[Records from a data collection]
──────────
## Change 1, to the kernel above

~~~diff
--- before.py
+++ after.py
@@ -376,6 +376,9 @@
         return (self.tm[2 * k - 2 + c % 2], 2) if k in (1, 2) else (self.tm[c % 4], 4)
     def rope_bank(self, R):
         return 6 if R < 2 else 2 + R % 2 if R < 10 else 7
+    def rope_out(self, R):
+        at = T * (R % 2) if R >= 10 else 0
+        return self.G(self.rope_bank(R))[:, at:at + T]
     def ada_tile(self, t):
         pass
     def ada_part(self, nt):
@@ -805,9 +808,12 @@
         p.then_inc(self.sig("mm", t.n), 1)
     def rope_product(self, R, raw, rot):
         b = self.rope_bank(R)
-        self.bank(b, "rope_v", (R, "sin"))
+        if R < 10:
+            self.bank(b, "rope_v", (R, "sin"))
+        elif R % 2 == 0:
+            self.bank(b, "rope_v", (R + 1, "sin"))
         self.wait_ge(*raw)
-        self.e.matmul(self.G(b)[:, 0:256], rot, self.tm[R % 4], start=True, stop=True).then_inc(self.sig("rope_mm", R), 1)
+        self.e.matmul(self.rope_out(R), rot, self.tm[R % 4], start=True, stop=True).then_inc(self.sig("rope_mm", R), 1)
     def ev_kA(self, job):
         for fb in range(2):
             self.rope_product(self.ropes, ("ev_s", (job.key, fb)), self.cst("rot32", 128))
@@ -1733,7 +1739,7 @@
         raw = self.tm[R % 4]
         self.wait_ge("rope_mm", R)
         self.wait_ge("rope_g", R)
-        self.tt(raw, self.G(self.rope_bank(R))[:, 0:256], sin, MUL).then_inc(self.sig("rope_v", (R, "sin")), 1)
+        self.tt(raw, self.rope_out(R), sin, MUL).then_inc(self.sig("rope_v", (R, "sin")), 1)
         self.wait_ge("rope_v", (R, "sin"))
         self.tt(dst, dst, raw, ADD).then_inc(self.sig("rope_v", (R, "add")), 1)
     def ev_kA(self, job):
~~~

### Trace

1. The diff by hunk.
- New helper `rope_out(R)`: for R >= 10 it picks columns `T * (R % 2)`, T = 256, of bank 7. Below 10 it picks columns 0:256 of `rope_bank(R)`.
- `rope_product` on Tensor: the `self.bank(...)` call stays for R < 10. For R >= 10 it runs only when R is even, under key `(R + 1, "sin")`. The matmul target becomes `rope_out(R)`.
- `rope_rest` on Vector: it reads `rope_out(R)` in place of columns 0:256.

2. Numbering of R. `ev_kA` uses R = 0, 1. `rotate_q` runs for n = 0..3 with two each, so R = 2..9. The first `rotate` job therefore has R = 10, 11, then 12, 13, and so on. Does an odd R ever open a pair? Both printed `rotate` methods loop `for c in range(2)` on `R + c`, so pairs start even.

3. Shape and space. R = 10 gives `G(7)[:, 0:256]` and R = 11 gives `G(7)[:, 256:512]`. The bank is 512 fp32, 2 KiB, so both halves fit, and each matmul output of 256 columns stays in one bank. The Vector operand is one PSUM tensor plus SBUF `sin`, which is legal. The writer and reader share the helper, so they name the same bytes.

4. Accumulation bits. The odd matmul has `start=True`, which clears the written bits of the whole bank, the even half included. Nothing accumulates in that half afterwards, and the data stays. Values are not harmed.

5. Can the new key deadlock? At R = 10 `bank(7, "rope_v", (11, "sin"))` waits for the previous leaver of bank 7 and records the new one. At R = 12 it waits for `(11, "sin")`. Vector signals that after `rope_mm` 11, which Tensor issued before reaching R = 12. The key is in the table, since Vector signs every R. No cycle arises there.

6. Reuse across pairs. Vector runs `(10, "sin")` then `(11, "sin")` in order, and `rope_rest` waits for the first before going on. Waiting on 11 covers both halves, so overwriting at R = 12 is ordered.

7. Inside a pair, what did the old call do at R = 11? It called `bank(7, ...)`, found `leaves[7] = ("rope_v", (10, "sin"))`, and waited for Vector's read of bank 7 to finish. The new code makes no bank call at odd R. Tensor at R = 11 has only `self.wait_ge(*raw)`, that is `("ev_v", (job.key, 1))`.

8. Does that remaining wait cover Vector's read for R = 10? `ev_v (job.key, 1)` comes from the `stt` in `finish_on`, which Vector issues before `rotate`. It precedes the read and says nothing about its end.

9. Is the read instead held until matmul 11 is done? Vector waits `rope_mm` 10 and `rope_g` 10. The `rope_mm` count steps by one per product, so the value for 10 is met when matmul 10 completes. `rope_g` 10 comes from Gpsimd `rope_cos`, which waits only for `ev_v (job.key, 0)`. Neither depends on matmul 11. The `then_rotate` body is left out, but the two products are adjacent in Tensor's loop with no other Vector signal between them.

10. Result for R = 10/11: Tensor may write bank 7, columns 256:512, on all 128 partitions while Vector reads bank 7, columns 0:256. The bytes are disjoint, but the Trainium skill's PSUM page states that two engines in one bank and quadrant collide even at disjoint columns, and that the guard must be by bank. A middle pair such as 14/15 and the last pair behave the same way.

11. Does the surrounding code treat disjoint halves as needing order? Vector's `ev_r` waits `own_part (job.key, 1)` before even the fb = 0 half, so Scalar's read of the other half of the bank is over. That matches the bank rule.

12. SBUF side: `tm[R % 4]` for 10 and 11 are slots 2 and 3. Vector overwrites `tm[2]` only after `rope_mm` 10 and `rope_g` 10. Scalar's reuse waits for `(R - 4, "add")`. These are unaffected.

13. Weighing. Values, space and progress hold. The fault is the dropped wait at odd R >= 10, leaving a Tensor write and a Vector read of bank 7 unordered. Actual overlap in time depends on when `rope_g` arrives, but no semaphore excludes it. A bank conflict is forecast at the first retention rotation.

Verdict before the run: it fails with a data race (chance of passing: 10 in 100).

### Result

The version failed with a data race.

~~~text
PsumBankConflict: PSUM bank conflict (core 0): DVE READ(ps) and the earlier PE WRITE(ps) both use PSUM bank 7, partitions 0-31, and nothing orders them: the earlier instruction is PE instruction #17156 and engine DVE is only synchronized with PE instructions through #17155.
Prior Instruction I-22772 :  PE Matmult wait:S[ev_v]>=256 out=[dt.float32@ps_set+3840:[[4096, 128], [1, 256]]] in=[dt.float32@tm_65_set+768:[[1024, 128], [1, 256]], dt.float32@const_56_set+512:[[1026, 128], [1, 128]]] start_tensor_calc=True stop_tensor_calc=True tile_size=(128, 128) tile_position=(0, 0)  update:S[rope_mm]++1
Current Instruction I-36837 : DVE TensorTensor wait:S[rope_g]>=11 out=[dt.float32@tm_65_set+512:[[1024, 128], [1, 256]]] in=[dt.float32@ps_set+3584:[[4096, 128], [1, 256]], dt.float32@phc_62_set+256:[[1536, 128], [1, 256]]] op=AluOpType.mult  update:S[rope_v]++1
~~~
──────────
▶ WHAT THE EXERCISE ASKS
Give every record again, exactly as it reads.

▶ EXERCISE RESPONSE
## Change 1, to the kernel above

~~~diff
--- before.py
+++ after.py
@@ -376,6 +376,9 @@
         return (self.tm[2 * k - 2 + c % 2], 2) if k in (1, 2) else (self.tm[c % 4], 4)
     def rope_bank(self, R):
         return 6 if R < 2 else 2 + R % 2 if R < 10 else 7
+    def rope_out(self, R):
+        at = T * (R % 2) if R >= 10 else 0
+        return self.G(self.rope_bank(R))[:, at:at + T]
     def ada_tile(self, t):
         pass
     def ada_part(self, nt):
@@ -805,9 +808,12 @@
         p.then_inc(self.sig("mm", t.n), 1)
     def rope_product(self, R, raw, rot):
         b = self.rope_bank(R)
-        self.bank(b, "rope_v", (R, "sin"))
+        if R < 10:
+            self.bank(b, "rope_v", (R, "sin"))
+        elif R % 2 == 0:
+            self.bank(b, "rope_v", (R + 1, "sin"))
         self.wait_ge(*raw)
-        self.e.matmul(self.G(b)[:, 0:256], rot, self.tm[R % 4], start=True, stop=True).then_inc(self.sig("rope_mm", R), 1)
+        self.e.matmul(self.rope_out(R), rot, self.tm[R % 4], start=True, stop=True).then_inc(self.sig("rope_mm", R), 1)
     def ev_kA(self, job):
         for fb in range(2):
             self.rope_product(self.ropes, ("ev_s", (job.key, fb)), self.cst("rot32", 128))
@@ -1733,7 +1739,7 @@
         raw = self.tm[R % 4]
         self.wait_ge("rope_mm", R)
         self.wait_ge("rope_g", R)
-        self.tt(raw, self.G(self.rope_bank(R))[:, 0:256], sin, MUL).then_inc(self.sig("rope_v", (R, "sin")), 1)
+        self.tt(raw, self.rope_out(R), sin, MUL).then_inc(self.sig("rope_v", (R, "sin")), 1)
         self.wait_ge("rope_v", (R, "sin"))
         self.tt(dst, dst, raw, ADD).then_inc(self.sig("rope_v", (R, "add")), 1)
     def ev_kA(self, job):
~~~

### Trace

1. The diff by hunk.
- New helper `rope_out(R)`: for R >= 10 it picks columns `T * (R % 2)`, T = 256, of bank 7. Below 10 it picks columns 0:256 of `rope_bank(R)`.
- `rope_product` on Tensor: the `self.bank(...)` call stays for R < 10. For R >= 10 it runs only when R is even, under key `(R + 1, "sin")`. The matmul target becomes `rope_out(R)`.
- `rope_rest` on Vector: it reads `rope_out(R)` in place of columns 0:256.

2. Numbering of R. `ev_kA` uses R = 0, 1. `rotate_q` runs for n = 0..3 with two each, so R = 2..9. The first `rotate` job therefore has R = 10, 11, then 12, 13, and so on. Does an odd R ever open a pair? Both printed `rotate` methods loop `for c in range(2)` on `R + c`, so pairs start even.

3. Shape and space. R = 10 gives `G(7)[:, 0:256]` and R = 11 gives `G(7)[:, 256:512]`. The bank is 512 fp32, 2 KiB, so both halves fit, and each matmul output of 256 columns stays in one bank. The Vector operand is one PSUM tensor plus SBUF `sin`, which is legal. The writer and reader share the helper, so they name the same bytes.

4. Accumulation bits. The odd matmul has `start=True`, which clears the written bits of the whole bank, the even half included. Nothing accumulates in that half afterwards, and the data stays. Values are not harmed.

5. Can the new key deadlock? At R = 10 `bank(7, "rope_v", (11, "sin"))` waits for the previous leaver of bank 7 and records the new one. At R = 12 it waits for `(11, "sin")`. Vector signals that after `rope_mm` 11, which Tensor issued before reaching R = 12. The key is in the table, since Vector signs every R. No cycle arises there.

6. Reuse across pairs. Vector runs `(10, "sin")` then `(11, "sin")` in order, and `rope_rest` waits for the first before going on. Waiting on 11 covers both halves, so overwriting at R = 12 is ordered.

7. Inside a pair, what did the old call do at R = 11? It called `bank(7, ...)`, found `leaves[7] = ("rope_v", (10, "sin"))`, and waited for Vector's read of bank 7 to finish. The new code makes no bank call at odd R. Tensor at R = 11 has only `self.wait_ge(*raw)`, that is `("ev_v", (job.key, 1))`.

8. Does that remaining wait cover Vector's read for R = 10? `ev_v (job.key, 1)` comes from the `stt` in `finish_on`, which Vector issues before `rotate`. It precedes the read and says nothing about its end.

9. Is the read instead held until matmul 11 is done? Vector waits `rope_mm` 10 and `rope_g` 10. The `rope_mm` count steps by one per product, so the value for 10 is met when matmul 10 completes. `rope_g` 10 comes from Gpsimd `rope_cos`, which waits only for `ev_v (job.key, 0)`. Neither depends on matmul 11. The `then_rotate` body is left out, but the two products are adjacent in Tensor's loop with no other Vector signal between them.

10. Result for R = 10/11: Tensor may write bank 7, columns 256:512, on all 128 partitions while Vector reads bank 7, columns 0:256. The bytes are disjoint, but the Trainium skill's PSUM page states that two engines in one bank and quadrant collide even at disjoint columns, and that the guard must be by bank. A middle pair such as 14/15 and the last pair behave the same way.

11. Does the surrounding code treat disjoint halves as needing order? Vector's `ev_r` waits `own_part (job.key, 1)` before even the fb = 0 half, so Scalar's read of the other half of the bank is over. That matches the bank rule.

12. SBUF side: `tm[R % 4]` for 10 and 11 are slots 2 and 3. Vector overwrites `tm[2]` only after `rope_mm` 10 and `rope_g` 10. Scalar's reuse waits for `(R - 4, "add")`. These are unaffected.

13. Weighing. Values, space and progress hold. The fault is the dropped wait at odd R >= 10, leaving a Tensor write and a Vector read of bank 7 unordered. Actual overlap in time depends on when `rope_g` arrives, but no semaphore excludes it. A bank conflict is forecast at the first retention rotation.

Verdict before the run: it fails with a data race (chance of passing: 10 in 100).

### Result

The version failed with a data race.

~~~text
PsumBankConflict: PSUM bank conflict (core 0): DVE READ(ps) and the earlier PE WRITE(ps) both use PSUM bank 7, partitions 0-31, and nothing orders them: the earlier instruction is PE instruction #17156 and engine DVE is only synchronized with PE instructions through #17155.
Prior Instruction I-22772 :  PE Matmult wait:S[ev_v]>=256 out=[dt.float32@ps_set+3840:[[4096, 128], [1, 256]]] in=[dt.float32@tm_65_set+768:[[1024, 128], [1, 256]], dt.float32@const_56_set+512:[[1026, 128], [1, 128]]] start_tensor_calc=True stop_tensor_calc=True tile_size=(128, 128) tile_position=(0, 0)  update:S[rope_mm]++1
Current Instruction I-36837 : DVE TensorTensor wait:S[rope_g]>=11 out=[dt.float32@tm_65_set+512:[[1024, 128], [1, 256]]] in=[dt.float32@ps_set+3584:[[4096, 128], [1, 256]], dt.float32@phc_62_set+256:[[1536, 128], [1, 256]]] op=AluOpType.mult  update:S[rope_v]++1
~~~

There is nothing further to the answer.